» EXERCISE: Among the entries below, how many lines have the string "True" in them? Only the number should be given.

◇ ◇ ◇ ◇ ◇

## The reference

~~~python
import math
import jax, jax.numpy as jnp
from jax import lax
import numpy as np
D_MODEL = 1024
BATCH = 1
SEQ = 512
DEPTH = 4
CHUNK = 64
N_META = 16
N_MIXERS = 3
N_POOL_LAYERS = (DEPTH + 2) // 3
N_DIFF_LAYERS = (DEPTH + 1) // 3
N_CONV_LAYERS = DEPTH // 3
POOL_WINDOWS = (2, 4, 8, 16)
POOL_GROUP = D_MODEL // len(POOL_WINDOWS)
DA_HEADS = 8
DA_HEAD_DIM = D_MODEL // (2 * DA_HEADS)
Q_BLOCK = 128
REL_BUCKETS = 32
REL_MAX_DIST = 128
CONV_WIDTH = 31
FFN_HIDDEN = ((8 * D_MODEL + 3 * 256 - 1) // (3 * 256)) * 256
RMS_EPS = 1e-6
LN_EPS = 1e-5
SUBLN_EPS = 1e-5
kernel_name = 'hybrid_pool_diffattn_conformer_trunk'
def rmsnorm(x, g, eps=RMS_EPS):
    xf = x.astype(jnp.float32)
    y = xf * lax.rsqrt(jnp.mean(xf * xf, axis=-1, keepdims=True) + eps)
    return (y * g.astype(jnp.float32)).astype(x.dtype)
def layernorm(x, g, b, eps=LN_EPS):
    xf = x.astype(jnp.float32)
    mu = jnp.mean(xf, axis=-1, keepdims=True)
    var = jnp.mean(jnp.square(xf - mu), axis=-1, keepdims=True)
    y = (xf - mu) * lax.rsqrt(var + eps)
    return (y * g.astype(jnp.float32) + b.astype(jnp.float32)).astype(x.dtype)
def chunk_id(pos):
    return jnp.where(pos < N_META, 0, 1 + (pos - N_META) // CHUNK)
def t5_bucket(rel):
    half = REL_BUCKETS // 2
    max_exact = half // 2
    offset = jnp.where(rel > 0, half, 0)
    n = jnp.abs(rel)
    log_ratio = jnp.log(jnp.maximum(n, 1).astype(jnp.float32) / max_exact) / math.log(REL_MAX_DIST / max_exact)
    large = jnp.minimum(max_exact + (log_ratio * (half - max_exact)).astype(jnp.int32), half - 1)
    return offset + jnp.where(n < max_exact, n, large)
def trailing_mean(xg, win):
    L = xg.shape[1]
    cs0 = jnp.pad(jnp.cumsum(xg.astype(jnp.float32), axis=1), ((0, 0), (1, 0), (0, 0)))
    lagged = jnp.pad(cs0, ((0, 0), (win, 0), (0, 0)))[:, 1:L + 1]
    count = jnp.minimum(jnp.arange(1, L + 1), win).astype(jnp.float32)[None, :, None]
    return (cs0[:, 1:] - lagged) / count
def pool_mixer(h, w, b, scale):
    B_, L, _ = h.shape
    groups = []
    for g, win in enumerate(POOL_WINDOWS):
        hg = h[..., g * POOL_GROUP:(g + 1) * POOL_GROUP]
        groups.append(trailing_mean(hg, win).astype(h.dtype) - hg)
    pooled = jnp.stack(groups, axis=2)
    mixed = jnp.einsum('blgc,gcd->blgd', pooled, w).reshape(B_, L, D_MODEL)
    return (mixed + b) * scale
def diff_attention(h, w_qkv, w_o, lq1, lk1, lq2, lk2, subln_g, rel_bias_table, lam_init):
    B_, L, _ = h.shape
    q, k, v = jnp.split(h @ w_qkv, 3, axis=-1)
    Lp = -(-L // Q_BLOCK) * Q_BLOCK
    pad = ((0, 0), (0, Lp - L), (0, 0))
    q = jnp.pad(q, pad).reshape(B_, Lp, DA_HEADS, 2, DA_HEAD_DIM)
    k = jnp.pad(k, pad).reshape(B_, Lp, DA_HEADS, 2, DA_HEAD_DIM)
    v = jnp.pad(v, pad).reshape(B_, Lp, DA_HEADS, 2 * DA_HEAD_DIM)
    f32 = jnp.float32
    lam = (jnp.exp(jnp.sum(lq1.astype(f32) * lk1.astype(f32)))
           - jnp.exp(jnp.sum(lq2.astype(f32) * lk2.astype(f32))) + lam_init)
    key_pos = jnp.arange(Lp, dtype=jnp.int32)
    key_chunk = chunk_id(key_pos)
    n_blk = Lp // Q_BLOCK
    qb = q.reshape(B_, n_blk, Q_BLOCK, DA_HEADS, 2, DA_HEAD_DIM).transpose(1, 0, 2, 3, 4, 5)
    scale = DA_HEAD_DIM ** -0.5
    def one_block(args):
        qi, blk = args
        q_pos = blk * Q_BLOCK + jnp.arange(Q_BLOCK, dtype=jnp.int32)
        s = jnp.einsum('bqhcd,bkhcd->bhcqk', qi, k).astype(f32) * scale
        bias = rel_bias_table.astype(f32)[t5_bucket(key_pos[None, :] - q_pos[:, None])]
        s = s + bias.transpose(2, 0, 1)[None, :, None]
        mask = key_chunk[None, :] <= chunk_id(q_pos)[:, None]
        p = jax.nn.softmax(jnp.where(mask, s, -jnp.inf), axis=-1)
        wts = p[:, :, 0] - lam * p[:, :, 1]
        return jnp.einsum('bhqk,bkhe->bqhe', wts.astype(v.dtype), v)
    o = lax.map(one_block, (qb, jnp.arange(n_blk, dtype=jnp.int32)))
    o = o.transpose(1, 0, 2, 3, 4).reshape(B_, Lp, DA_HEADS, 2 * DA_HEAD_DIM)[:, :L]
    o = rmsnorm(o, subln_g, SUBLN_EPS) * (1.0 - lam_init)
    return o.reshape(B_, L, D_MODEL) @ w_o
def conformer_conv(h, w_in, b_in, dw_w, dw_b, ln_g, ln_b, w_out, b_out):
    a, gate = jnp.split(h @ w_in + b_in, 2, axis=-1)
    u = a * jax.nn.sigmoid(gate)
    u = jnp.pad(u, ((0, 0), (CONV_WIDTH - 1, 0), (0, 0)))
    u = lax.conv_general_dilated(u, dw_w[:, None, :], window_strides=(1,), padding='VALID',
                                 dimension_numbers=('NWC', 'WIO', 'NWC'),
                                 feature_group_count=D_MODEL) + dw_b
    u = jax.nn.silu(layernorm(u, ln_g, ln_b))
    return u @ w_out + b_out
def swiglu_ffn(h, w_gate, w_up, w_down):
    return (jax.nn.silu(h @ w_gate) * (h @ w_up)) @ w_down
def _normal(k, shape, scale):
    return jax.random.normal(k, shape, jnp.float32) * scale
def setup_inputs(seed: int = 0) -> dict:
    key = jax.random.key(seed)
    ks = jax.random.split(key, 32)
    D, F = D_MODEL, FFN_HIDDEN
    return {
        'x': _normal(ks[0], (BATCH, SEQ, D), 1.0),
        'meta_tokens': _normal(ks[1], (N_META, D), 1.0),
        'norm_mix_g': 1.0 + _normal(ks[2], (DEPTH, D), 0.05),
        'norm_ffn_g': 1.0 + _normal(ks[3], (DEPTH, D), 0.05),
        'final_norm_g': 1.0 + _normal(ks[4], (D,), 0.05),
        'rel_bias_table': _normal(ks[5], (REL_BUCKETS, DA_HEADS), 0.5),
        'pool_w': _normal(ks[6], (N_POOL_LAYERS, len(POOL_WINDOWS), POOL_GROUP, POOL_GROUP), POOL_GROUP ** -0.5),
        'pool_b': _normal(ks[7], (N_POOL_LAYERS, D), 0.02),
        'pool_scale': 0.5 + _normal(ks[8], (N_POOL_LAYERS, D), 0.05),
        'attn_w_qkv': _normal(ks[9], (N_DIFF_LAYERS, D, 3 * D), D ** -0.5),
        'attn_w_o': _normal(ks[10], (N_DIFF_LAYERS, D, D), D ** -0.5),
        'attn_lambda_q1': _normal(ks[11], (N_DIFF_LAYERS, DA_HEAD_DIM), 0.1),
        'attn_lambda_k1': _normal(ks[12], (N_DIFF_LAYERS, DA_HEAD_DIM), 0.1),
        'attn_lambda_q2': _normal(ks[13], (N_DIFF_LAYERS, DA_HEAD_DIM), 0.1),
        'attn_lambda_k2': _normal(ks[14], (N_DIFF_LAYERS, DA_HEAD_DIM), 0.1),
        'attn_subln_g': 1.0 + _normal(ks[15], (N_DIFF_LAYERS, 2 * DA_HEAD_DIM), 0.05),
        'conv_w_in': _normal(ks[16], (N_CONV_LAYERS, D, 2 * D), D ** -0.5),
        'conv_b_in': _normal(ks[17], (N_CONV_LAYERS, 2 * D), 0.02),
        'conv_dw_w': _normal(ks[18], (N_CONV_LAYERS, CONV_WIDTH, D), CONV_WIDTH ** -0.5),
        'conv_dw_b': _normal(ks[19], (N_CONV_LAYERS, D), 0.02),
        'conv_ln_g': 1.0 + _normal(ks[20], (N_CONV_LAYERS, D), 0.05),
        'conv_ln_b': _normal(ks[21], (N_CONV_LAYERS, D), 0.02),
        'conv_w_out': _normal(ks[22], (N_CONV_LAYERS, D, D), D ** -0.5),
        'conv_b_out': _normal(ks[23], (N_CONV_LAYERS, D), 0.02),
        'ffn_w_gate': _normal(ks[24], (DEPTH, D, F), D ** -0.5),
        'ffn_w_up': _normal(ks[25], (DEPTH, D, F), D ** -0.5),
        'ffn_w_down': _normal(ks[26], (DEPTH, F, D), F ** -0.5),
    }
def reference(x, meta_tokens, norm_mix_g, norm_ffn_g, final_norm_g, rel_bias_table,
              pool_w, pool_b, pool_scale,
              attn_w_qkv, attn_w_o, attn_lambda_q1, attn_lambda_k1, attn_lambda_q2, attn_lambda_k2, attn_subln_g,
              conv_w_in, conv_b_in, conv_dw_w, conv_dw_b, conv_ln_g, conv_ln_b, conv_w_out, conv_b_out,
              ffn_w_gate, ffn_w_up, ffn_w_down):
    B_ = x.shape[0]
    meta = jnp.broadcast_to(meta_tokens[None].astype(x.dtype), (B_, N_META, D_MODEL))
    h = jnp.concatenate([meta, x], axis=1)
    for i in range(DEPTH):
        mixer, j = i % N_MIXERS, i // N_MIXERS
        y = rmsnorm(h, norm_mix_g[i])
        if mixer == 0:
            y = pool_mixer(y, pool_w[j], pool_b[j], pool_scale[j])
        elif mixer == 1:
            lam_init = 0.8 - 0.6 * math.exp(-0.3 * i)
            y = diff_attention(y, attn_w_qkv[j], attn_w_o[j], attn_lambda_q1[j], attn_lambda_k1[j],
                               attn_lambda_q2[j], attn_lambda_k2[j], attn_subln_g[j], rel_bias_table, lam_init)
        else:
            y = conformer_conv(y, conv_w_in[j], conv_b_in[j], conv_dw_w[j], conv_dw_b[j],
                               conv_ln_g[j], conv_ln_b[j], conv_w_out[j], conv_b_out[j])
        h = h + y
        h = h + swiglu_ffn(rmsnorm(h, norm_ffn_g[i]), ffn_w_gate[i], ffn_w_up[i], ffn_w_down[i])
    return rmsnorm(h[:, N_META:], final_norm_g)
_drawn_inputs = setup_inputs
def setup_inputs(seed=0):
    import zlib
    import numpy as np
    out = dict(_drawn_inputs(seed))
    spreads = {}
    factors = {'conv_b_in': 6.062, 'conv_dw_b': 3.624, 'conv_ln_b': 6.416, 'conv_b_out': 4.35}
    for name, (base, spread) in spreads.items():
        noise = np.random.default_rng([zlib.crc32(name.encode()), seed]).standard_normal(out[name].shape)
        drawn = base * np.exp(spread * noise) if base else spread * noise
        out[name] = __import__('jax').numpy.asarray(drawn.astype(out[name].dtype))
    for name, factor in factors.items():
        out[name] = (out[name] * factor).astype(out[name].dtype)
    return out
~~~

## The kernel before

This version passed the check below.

◇ ◇ ◇ ◇ ◇

» RESPONSE: 3